Segment Start: SUPPLIED RECORDS

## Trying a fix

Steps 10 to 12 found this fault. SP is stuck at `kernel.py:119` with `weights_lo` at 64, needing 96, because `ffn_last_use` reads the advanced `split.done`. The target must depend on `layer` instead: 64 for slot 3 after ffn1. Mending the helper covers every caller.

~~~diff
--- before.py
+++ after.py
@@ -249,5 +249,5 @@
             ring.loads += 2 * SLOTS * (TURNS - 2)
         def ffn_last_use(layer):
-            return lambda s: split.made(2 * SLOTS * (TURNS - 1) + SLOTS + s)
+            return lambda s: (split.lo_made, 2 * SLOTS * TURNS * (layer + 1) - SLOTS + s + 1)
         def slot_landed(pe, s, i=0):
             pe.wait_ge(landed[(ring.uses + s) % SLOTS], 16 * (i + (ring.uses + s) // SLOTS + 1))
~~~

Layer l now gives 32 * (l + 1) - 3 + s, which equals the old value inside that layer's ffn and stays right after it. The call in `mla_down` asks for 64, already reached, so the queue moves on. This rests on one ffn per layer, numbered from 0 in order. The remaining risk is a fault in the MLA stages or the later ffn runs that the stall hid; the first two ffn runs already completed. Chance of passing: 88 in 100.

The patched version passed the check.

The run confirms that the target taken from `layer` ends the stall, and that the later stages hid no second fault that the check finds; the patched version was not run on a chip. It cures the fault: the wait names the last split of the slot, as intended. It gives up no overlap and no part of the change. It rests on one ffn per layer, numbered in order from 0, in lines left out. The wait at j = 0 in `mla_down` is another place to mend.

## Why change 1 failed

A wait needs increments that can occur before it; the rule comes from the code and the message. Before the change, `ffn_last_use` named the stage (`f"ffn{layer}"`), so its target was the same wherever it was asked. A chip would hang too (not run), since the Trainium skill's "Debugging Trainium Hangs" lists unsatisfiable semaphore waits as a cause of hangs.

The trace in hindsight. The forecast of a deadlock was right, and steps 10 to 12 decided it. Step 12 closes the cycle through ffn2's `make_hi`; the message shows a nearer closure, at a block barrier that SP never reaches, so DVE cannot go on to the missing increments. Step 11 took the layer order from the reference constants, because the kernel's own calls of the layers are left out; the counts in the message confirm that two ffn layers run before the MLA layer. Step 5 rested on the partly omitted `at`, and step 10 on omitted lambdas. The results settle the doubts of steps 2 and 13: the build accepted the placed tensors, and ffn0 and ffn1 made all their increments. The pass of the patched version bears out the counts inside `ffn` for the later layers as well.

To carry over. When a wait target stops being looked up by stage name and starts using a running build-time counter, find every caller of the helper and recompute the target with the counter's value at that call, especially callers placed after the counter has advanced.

Segment End: SUPPLIED RECORDS

§ **WORK REQUIRED**
In the listing above, find the line with "pe.wait_ge(landed[(ring.uses + s)" and the line with "The patched version passed the check.", then print exactly those lines and every line between them.

§ **ANSWER TO THE PROBLEM**
             pe.wait_ge(landed[(ring.uses + s) % SLOTS], 16 * (i + (ring.uses + s) // SLOTS + 1))
~~~

Layer l now gives 32 * (l + 1) - 3 + s, which equals the old value inside that layer's ffn and stays right after it. The call in `mla_down` asks for 64, already reached, so the queue moves on. This rests on one ffn per layer, numbered from 0 in order. The remaining risk is a fault in the MLA stages or the later ffn runs that the stall hid; the first two ffn runs already completed. Chance of passing: 88 in 100.

The patched version passed the check.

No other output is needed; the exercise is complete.